== Segment start ==

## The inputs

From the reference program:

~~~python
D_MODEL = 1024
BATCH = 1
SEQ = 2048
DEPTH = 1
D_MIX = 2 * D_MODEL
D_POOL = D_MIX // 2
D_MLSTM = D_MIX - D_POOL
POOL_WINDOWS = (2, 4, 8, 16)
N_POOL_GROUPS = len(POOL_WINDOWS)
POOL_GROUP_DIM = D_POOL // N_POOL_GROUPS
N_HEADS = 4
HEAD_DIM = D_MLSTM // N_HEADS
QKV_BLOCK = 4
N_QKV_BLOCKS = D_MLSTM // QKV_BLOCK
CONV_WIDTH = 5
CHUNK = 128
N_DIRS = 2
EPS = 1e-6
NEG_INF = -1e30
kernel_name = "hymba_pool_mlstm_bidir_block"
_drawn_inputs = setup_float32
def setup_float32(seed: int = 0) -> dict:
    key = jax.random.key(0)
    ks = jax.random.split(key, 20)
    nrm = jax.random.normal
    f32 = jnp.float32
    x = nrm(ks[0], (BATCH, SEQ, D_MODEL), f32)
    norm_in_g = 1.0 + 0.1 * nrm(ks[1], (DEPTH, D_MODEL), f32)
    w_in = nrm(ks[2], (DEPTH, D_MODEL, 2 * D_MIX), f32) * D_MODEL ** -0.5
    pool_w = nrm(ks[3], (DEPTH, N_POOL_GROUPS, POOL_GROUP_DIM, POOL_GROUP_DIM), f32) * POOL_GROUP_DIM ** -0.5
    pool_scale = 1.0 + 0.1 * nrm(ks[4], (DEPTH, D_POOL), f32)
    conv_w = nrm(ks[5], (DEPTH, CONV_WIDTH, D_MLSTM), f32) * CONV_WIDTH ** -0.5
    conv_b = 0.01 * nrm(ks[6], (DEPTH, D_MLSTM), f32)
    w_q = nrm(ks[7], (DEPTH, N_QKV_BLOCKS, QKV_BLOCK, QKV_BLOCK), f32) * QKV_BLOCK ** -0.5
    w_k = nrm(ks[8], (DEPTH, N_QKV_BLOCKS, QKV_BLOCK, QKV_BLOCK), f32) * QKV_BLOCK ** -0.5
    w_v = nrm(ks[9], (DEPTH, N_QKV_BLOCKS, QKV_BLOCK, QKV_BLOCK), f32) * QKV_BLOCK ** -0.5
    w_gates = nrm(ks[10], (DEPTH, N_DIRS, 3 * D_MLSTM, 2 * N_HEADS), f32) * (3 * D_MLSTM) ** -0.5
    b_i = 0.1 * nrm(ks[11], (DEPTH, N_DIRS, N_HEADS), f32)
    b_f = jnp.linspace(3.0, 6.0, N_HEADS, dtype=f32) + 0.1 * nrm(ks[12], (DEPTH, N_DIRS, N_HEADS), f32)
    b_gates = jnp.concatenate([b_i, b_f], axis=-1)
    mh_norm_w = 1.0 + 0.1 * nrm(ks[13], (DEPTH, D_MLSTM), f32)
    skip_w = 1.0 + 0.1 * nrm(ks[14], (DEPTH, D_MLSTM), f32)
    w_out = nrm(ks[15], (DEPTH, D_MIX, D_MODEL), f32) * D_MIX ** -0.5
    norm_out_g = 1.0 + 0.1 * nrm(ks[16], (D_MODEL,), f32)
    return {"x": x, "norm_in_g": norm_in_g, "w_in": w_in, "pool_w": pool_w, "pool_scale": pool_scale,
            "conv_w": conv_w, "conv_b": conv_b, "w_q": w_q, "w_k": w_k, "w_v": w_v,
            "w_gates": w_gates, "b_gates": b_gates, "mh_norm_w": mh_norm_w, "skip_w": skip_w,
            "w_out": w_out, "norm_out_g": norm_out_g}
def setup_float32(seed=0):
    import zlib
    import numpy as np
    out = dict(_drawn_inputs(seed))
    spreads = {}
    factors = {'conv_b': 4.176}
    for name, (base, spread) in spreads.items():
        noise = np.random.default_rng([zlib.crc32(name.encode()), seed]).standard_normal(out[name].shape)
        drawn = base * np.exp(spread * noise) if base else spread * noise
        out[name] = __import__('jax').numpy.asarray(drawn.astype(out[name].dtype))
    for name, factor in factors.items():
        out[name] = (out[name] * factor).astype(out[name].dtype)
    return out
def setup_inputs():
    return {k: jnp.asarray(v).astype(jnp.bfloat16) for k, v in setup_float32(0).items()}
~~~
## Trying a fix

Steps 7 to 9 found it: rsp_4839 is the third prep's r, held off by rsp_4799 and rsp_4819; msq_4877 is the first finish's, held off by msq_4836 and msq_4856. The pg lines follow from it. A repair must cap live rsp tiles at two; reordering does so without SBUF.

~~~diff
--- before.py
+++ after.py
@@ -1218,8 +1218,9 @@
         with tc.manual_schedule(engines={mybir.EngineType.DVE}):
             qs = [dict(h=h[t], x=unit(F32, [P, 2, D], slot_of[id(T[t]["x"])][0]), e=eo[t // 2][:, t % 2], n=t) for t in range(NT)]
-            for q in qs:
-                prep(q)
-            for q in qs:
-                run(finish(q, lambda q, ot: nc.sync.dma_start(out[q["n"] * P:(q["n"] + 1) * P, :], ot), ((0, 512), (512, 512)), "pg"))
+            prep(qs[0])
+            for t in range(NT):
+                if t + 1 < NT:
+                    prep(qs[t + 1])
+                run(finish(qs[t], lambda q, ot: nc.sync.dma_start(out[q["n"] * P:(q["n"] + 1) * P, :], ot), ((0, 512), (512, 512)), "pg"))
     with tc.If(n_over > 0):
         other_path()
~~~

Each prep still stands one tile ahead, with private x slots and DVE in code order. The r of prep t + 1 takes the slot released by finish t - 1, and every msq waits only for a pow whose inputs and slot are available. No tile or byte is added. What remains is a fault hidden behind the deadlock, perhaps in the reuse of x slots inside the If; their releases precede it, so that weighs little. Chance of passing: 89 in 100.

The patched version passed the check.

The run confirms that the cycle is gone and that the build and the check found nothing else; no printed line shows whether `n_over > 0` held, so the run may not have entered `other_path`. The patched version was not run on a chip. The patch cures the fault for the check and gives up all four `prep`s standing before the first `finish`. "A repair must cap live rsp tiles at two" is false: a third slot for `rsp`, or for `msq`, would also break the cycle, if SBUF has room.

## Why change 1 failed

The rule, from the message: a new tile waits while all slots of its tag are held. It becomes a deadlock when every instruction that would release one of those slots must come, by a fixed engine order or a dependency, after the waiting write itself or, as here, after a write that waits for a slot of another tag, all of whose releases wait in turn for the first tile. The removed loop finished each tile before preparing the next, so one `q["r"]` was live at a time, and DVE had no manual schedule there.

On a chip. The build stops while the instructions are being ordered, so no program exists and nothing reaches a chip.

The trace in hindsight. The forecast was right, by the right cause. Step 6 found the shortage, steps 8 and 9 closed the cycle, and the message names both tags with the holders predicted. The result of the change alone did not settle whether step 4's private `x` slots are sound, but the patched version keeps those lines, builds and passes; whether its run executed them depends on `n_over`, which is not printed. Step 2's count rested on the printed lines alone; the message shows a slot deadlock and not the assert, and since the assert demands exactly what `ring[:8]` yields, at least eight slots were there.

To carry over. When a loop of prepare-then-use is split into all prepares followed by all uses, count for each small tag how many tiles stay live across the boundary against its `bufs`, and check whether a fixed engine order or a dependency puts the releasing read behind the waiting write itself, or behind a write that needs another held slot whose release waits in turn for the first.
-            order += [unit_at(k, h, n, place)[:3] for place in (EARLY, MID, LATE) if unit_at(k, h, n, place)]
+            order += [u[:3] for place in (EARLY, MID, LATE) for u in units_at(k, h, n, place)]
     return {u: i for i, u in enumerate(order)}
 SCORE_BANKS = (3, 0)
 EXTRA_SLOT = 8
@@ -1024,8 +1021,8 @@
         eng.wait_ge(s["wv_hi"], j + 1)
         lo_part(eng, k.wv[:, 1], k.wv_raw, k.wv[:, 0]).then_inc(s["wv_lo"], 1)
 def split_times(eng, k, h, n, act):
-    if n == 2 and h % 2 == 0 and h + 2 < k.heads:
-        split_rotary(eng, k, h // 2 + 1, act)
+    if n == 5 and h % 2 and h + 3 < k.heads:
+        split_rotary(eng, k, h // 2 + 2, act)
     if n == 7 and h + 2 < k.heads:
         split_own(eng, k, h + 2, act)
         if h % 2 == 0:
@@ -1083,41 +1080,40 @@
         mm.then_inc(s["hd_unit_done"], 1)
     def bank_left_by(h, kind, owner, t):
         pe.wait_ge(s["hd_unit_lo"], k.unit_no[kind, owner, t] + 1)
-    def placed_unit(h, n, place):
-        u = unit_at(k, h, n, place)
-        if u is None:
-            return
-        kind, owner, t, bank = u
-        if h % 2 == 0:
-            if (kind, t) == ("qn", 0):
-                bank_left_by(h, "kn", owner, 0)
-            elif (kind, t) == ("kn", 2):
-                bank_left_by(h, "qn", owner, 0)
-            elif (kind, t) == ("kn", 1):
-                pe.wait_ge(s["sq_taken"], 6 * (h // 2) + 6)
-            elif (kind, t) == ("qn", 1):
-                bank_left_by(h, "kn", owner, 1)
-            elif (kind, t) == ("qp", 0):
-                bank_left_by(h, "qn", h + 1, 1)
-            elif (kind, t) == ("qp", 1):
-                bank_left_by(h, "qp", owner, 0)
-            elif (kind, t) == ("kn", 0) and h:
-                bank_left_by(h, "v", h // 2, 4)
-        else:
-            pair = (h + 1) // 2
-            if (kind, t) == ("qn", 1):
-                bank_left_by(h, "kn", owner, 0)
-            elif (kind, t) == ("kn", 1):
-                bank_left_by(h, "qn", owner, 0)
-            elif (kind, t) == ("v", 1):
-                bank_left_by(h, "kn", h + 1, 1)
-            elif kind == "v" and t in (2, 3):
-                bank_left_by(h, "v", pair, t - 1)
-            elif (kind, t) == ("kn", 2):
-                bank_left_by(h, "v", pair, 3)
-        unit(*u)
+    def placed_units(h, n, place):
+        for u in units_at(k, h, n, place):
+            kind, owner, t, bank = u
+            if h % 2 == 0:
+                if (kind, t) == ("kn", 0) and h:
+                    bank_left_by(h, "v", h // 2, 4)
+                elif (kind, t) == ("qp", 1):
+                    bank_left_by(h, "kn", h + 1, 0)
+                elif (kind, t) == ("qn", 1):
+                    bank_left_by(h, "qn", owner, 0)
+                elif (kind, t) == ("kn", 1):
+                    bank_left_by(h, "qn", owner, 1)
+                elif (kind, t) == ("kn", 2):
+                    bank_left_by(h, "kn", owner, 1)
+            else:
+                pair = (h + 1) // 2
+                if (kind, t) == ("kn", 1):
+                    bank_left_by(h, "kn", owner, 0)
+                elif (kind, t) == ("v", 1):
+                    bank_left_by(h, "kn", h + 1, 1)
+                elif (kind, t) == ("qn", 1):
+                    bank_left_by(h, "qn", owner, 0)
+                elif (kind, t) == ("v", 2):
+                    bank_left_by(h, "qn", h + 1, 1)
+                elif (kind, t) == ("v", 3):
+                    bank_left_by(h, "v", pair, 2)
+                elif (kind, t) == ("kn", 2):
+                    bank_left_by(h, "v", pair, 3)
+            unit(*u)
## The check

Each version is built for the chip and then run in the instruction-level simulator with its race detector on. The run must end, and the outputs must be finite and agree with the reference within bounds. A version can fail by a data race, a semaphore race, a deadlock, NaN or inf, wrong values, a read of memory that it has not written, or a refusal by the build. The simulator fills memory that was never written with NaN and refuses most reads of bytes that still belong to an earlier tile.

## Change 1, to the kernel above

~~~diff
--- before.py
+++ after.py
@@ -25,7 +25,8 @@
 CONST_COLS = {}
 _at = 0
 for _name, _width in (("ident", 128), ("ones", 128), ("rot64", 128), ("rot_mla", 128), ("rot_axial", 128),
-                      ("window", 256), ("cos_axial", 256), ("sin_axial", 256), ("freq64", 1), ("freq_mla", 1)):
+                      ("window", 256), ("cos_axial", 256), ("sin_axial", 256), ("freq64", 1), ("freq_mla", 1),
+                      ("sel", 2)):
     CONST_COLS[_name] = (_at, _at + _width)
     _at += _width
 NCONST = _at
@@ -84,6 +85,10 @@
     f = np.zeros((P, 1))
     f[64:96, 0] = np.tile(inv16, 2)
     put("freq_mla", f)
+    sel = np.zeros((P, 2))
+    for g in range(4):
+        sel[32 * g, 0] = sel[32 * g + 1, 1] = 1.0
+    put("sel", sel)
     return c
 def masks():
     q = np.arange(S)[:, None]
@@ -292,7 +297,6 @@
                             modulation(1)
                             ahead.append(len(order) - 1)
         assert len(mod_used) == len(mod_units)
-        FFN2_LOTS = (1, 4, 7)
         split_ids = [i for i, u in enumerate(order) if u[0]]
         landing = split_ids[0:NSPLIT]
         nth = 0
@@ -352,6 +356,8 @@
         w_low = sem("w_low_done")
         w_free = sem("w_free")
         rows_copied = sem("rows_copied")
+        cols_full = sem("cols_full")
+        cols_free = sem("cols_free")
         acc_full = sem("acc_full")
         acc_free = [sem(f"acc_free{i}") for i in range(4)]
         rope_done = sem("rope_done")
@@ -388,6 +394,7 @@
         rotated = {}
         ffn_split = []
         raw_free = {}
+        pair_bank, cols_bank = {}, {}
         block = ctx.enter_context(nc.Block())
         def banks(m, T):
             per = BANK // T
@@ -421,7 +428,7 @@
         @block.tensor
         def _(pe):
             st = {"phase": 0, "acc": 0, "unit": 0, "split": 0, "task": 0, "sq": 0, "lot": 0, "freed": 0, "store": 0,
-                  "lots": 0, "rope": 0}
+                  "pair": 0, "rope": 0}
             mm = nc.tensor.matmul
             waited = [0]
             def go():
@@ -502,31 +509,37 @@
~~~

== Segment end ==

▸ YOUR OBJECTIVE: Will you return exactly the lines above from the one with "import numpy as np" down to the one with "Steps 7 to 9", counting both as part of the range?

▸ SOLUTION FOR THIS PROBLEM:
    import numpy as np
    out = dict(_drawn_inputs(seed))
    spreads = {}
    factors = {'conv_b': 4.176}
    for name, (base, spread) in spreads.items():
        noise = np.random.default_rng([zlib.crc32(name.encode()), seed]).standard_normal(out[name].shape)
        drawn = base * np.exp(spread * noise) if base else spread * noise
        out[name] = __import__('jax').numpy.asarray(drawn.astype(out[name].dtype))
    for name, factor in factors.items():
        out[name] = (out[name] * factor).astype(out[name].dtype)
    return out
def setup_inputs():
    return {k: jnp.asarray(v).astype(jnp.bfloat16) for k, v in setup_float32(0).items()}
~~~
## Trying a fix

Steps 7 to 9 found it: rsp_4839 is the third prep's r, held off by rsp_4799 and rsp_4819; msq_4877 is the first finish's, held off by msq_4836 and msq_4856. The pg lines follow from it. A repair must cap live rsp tiles at two; reordering does so without SBUF.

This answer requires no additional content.